WHAT TO DO:
Using the entries that follow, collect the lines where the word "branches" appears.

** DATASET ENTRIES follows **

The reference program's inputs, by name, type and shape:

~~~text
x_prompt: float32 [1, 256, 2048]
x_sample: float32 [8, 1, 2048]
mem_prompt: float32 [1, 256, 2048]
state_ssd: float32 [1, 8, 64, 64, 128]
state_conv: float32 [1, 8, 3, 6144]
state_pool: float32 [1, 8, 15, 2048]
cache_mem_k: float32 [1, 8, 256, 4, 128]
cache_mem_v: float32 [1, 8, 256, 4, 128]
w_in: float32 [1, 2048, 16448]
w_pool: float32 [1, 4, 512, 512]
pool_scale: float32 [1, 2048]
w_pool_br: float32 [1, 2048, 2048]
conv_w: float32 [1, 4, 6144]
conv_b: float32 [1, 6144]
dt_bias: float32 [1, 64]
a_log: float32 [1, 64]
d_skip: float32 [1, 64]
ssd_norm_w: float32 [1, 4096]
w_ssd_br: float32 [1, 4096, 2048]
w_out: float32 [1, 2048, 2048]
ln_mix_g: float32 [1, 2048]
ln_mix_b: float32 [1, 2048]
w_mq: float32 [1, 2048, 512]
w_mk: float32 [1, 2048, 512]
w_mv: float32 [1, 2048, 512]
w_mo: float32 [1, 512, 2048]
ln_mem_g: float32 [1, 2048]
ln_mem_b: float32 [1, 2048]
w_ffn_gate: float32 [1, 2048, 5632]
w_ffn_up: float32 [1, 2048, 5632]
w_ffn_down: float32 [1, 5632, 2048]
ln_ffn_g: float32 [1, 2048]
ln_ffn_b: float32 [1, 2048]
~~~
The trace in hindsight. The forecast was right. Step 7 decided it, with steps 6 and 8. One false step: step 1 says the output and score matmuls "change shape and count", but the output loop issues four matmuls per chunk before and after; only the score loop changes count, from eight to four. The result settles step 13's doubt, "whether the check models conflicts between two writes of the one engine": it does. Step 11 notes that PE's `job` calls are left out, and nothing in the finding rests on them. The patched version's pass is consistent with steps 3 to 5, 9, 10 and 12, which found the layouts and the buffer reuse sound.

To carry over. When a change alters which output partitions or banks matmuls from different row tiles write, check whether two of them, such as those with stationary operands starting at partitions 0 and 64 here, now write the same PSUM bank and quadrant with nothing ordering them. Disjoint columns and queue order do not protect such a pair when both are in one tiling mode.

** End of DATASET ENTRIES **
** DATASET ENTRIES follows **

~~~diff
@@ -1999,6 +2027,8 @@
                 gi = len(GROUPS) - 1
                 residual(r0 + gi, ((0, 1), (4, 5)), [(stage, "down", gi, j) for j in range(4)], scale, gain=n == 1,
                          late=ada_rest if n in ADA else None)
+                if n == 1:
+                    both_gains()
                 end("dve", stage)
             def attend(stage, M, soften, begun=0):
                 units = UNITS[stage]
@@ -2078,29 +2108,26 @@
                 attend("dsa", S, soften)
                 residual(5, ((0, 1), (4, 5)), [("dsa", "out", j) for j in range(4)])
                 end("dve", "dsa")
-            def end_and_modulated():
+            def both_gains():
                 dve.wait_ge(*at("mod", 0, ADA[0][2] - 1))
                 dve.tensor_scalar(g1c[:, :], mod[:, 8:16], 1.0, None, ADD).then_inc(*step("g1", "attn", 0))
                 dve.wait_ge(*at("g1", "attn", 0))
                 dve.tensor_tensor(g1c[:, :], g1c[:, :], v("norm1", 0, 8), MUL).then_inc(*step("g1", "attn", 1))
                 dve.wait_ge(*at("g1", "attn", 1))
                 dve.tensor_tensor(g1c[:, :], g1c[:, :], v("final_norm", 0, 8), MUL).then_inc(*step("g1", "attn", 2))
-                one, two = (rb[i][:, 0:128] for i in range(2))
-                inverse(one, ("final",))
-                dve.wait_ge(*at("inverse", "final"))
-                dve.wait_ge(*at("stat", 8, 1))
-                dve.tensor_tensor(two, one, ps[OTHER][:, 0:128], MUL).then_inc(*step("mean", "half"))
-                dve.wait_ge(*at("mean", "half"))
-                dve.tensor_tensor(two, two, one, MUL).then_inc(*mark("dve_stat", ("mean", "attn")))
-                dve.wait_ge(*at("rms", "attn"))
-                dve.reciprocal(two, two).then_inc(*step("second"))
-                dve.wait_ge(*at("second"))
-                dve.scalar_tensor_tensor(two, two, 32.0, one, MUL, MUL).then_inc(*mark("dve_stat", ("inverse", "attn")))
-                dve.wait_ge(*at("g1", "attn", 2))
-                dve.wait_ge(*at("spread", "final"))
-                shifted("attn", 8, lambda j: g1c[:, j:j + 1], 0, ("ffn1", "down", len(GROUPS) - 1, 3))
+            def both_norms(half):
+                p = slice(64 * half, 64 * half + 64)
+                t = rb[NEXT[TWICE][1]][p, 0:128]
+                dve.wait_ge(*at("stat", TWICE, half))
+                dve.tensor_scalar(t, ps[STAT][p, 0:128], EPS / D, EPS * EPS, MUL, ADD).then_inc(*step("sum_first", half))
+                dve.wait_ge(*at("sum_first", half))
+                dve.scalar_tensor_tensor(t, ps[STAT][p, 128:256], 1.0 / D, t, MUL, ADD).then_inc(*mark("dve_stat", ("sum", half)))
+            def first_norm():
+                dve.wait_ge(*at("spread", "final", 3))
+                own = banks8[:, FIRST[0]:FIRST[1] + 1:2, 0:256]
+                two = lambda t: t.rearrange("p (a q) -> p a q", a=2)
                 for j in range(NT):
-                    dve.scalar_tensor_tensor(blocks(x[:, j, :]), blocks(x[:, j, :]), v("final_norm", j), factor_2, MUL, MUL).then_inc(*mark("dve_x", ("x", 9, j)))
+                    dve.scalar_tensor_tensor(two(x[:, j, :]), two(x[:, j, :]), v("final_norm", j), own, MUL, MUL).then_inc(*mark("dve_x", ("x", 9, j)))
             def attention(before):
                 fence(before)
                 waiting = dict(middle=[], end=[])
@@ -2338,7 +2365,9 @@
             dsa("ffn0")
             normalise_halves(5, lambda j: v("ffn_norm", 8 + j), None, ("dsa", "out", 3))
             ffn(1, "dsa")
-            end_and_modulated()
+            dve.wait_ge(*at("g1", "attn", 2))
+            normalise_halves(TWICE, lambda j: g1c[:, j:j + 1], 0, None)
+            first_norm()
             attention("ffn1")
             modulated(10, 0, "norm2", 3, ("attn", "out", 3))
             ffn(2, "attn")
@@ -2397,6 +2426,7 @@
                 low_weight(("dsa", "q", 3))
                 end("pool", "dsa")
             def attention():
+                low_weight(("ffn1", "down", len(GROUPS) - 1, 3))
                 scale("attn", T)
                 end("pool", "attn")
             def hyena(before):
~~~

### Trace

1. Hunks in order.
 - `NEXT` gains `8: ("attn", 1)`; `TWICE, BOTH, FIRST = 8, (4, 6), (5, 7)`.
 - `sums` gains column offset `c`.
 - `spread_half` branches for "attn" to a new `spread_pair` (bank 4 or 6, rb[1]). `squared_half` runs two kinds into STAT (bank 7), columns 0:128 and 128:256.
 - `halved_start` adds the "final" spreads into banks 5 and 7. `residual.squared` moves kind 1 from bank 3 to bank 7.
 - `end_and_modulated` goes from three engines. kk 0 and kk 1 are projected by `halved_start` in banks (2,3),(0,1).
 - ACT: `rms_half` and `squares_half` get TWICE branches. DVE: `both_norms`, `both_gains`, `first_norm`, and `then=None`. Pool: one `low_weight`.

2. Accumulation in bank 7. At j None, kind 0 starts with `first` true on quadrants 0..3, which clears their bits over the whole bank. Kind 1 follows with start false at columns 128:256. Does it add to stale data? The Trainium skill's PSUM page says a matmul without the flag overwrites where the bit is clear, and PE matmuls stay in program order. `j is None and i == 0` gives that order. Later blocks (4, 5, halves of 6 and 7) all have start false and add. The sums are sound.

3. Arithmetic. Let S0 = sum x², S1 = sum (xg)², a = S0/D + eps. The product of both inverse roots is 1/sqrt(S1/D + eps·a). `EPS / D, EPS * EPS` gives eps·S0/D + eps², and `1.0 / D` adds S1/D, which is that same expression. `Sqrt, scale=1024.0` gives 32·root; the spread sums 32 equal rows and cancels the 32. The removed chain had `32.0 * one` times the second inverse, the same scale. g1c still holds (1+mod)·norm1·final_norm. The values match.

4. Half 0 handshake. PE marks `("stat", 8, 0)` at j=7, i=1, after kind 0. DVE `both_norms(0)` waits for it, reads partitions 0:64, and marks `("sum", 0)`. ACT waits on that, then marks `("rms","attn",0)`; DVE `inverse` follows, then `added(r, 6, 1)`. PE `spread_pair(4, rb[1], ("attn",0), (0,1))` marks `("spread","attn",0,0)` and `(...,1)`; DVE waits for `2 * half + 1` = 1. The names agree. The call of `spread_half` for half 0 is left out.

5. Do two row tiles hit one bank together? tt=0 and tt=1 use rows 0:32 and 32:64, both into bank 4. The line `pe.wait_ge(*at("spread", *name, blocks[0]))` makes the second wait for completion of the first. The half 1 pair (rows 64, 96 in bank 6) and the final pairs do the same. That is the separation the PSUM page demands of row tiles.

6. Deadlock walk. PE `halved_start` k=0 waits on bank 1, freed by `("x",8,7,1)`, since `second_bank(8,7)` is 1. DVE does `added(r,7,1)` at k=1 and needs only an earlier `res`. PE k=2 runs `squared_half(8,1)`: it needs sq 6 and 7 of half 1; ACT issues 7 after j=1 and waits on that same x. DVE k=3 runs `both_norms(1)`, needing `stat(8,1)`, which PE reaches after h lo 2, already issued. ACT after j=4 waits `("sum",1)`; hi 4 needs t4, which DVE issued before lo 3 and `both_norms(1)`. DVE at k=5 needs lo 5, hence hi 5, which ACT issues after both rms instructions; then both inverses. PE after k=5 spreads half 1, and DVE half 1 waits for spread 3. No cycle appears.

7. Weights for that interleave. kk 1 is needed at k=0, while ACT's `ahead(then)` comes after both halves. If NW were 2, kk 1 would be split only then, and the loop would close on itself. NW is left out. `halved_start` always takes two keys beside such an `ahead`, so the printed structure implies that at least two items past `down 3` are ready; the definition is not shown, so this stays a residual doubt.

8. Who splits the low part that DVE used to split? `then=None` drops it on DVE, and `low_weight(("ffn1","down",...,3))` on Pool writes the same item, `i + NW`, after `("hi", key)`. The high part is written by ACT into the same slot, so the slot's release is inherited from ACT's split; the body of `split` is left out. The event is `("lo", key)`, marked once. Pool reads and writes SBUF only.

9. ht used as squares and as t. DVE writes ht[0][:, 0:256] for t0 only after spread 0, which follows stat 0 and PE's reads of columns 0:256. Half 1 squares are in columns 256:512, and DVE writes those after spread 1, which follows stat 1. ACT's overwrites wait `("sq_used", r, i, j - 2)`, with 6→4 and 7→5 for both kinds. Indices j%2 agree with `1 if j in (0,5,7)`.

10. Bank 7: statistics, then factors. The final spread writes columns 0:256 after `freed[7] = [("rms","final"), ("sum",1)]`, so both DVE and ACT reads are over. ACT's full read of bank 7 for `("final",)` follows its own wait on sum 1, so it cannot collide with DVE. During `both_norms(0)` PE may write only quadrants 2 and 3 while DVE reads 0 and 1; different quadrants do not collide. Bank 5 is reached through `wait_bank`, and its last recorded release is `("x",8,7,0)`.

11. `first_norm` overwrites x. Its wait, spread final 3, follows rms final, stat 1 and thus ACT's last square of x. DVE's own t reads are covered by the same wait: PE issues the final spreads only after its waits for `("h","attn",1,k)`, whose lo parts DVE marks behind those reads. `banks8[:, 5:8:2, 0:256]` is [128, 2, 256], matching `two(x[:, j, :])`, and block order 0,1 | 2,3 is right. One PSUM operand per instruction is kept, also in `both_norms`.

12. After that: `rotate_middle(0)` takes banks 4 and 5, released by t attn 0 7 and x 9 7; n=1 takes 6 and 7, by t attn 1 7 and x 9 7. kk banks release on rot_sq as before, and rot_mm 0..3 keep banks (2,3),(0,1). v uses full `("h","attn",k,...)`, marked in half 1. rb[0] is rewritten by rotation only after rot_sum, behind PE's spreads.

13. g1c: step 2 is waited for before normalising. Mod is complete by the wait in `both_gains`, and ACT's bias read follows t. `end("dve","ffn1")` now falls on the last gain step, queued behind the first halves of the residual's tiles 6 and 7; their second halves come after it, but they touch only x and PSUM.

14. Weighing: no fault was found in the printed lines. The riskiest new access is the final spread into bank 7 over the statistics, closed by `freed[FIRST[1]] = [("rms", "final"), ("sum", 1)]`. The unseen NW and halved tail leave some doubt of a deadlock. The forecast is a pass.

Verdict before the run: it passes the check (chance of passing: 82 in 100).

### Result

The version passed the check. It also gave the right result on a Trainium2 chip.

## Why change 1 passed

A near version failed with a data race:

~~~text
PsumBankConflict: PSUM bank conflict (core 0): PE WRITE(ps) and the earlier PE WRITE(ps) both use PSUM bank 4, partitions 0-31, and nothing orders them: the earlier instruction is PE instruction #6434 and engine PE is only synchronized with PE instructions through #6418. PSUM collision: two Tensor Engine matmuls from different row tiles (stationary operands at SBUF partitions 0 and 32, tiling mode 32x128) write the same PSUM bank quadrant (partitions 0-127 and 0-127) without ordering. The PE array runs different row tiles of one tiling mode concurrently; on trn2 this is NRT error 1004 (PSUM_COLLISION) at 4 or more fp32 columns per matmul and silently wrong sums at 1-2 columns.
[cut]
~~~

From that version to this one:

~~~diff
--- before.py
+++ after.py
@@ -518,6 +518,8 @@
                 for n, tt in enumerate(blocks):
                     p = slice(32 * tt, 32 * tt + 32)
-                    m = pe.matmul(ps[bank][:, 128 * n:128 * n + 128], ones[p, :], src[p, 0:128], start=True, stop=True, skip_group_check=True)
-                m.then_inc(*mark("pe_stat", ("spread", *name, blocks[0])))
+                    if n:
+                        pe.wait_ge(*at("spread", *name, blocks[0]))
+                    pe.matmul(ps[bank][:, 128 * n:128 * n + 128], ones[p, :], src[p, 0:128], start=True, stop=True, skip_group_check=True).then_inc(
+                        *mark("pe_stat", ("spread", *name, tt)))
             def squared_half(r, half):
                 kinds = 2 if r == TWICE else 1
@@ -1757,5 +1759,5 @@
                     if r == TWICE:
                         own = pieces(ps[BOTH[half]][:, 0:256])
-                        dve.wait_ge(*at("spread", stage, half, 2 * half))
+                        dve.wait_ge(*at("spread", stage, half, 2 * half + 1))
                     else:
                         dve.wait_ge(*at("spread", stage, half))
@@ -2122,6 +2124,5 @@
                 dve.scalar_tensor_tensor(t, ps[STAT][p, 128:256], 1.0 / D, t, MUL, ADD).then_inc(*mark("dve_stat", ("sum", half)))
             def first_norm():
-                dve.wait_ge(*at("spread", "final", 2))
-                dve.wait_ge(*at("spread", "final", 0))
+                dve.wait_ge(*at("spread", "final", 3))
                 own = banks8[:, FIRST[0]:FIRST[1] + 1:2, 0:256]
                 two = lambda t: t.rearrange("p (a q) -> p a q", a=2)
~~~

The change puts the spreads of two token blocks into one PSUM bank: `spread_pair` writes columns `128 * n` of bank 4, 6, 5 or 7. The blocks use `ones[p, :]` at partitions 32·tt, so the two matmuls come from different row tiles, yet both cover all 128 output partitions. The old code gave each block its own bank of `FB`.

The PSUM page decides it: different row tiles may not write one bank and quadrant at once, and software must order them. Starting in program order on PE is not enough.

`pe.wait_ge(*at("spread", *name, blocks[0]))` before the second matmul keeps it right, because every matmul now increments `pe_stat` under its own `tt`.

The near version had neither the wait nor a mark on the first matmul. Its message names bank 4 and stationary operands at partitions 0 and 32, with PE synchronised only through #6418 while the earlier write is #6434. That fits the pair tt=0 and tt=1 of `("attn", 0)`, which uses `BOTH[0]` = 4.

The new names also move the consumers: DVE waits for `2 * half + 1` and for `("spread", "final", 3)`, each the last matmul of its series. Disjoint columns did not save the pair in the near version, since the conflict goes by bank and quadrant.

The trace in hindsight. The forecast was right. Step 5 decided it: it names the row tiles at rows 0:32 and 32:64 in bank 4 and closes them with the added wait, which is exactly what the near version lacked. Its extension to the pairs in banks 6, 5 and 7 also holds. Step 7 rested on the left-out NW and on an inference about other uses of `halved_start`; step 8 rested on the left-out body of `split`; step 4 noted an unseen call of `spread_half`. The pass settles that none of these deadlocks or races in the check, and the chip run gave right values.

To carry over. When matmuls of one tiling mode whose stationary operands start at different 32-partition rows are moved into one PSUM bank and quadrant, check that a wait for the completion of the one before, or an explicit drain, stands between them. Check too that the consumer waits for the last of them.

** End of DATASET ENTRIES **

SOLUTION BELOW:
 - `spread_half` branches for "attn" to a new `spread_pair` (bank 4 or 6, rb[1]). `squared_half` runs two kinds into STAT (bank 7), columns 0:128 and 128:256.
 - ACT: `rms_half` and `squares_half` get TWICE branches. DVE: `both_norms`, `both_gains`, `first_norm`, and `then=None`. Pool: one `low_weight`.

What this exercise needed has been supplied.